• [Problem requirements] Please filter the data down to the lines that include the word "pieces" and copy them.

(Material for this task Opens)

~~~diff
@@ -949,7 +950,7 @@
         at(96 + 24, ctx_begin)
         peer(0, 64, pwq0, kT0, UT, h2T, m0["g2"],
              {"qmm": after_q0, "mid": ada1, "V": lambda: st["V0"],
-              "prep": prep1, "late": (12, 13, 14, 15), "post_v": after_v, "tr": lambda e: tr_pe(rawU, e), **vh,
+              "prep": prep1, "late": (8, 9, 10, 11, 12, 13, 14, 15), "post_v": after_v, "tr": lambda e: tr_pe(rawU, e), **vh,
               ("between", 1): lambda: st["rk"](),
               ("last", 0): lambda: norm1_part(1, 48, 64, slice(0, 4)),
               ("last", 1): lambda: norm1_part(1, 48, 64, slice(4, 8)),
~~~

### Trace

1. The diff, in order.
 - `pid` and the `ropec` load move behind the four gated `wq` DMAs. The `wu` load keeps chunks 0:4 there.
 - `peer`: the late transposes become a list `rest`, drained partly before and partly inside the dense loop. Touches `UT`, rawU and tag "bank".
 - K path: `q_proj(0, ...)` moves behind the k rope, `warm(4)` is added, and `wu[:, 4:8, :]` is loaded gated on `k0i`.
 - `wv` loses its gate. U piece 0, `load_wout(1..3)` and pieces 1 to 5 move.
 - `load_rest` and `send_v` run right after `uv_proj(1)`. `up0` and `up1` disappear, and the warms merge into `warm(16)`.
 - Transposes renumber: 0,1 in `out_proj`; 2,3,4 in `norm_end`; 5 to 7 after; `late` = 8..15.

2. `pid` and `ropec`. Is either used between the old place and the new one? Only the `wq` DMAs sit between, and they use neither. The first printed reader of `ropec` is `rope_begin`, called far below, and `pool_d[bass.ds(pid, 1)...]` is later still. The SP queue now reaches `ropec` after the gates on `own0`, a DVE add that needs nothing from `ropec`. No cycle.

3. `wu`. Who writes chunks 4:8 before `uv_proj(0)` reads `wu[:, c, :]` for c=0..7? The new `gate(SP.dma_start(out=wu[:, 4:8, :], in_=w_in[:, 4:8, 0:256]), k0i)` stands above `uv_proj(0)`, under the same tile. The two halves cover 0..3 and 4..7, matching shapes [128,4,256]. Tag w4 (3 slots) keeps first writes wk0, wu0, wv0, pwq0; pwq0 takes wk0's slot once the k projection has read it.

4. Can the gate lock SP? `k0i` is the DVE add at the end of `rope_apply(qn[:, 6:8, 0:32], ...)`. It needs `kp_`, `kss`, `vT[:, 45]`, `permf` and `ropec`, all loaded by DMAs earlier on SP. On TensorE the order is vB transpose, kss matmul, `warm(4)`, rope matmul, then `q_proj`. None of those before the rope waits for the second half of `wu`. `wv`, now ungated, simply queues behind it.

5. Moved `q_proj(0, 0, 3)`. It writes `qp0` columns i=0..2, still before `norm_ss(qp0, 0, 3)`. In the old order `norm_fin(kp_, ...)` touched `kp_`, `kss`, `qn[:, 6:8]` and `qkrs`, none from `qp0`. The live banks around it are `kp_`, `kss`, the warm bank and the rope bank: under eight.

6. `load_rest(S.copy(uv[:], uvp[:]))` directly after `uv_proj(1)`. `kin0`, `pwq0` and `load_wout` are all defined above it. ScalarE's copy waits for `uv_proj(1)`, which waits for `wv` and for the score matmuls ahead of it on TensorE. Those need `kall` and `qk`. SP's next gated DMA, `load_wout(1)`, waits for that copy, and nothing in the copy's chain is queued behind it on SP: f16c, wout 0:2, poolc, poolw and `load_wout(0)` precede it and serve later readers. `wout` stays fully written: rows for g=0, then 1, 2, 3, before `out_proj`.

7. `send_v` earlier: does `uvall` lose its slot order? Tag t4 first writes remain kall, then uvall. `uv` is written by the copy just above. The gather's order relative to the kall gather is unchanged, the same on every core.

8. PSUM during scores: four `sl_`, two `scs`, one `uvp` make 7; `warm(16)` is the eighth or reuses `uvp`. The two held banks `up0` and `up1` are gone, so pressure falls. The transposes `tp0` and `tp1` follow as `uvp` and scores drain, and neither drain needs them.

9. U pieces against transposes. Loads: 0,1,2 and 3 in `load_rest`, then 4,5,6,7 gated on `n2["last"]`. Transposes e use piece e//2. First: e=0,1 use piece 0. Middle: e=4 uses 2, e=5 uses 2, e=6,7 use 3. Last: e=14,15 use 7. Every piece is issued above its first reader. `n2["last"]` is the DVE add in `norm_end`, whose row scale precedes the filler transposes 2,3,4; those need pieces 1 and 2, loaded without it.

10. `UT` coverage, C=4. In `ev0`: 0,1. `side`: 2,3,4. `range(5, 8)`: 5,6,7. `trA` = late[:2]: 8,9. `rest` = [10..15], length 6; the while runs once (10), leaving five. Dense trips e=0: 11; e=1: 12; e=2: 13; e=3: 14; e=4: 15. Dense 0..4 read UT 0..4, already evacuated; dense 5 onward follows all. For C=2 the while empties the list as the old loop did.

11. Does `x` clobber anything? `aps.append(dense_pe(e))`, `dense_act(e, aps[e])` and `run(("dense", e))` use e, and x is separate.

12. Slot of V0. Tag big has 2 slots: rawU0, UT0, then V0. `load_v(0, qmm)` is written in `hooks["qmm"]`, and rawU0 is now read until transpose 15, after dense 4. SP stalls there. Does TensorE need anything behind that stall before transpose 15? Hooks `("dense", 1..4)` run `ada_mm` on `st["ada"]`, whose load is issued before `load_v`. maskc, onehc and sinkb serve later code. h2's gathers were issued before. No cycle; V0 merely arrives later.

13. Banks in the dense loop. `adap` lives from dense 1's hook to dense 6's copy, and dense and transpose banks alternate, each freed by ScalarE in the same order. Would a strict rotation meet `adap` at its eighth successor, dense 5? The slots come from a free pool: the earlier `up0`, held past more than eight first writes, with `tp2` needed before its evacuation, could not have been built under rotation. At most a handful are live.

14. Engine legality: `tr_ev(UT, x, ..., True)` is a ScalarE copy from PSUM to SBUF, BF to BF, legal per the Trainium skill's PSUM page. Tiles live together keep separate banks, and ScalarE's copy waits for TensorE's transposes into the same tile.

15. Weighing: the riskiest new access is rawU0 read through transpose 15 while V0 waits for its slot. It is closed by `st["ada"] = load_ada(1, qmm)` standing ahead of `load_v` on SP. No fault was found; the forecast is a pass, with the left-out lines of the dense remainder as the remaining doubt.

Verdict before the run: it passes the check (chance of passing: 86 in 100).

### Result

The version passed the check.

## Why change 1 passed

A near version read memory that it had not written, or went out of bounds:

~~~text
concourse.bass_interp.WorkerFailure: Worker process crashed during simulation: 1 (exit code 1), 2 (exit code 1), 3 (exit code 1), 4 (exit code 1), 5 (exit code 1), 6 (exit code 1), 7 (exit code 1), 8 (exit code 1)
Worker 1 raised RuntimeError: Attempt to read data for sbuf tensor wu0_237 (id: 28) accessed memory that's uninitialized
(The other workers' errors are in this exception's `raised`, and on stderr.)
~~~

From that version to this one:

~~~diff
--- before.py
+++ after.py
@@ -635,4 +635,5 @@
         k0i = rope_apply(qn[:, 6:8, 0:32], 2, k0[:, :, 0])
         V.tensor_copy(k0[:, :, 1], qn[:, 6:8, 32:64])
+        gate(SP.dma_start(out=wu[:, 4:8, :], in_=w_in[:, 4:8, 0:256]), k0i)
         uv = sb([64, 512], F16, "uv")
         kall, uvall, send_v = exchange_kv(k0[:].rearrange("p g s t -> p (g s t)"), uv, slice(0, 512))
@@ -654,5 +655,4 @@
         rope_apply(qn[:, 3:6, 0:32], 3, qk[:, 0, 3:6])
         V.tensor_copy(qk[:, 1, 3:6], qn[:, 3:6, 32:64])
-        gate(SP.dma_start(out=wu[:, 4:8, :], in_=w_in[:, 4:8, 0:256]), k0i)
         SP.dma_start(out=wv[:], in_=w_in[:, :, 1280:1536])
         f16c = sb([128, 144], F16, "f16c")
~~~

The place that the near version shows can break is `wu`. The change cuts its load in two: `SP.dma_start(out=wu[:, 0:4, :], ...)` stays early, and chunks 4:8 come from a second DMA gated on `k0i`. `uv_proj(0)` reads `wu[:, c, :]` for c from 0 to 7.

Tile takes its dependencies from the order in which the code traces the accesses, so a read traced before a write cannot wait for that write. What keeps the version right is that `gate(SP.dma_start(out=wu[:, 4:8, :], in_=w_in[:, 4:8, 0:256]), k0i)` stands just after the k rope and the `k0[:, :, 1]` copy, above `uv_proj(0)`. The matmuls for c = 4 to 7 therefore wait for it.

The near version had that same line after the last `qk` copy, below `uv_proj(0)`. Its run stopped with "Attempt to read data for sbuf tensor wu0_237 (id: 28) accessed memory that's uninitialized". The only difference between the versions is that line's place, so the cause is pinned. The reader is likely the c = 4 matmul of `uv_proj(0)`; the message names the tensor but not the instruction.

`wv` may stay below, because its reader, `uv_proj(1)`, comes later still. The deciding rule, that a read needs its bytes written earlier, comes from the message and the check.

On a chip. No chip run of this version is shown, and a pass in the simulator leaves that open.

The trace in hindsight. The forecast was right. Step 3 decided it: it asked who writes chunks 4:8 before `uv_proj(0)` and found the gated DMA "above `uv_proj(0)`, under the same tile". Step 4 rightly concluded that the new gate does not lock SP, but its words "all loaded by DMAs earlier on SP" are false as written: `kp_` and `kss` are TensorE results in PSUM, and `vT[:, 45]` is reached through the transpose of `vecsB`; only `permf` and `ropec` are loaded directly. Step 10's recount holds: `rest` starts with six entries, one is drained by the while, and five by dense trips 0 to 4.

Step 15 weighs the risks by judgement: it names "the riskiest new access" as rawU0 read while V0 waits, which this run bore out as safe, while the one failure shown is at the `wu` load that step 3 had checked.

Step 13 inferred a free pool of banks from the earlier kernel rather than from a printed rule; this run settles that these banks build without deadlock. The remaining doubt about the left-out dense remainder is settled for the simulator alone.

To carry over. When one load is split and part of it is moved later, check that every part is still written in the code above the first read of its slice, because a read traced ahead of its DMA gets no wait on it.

(Material for this task Closes)

• [Solved problem]
 - `wv` loses its gate. U piece 0, `load_wout(1..3)` and pieces 1 to 5 move.
9. U pieces against transposes. Loads: 0,1,2 and 3 in `load_rest`, then 4,5,6,7 gated on `n2["last"]`. Transposes e use piece e//2. First: e=0,1 use piece 0. Middle: e=4 uses 2, e=5 uses 2, e=6,7 use 3. Last: e=14,15 use 7. Every piece is issued above its first reader. `n2["last"]` is the DVE add in `norm_end`, whose row scale precedes the filler transposes 2,3,4; those need pieces 1 and 2, loaded without it.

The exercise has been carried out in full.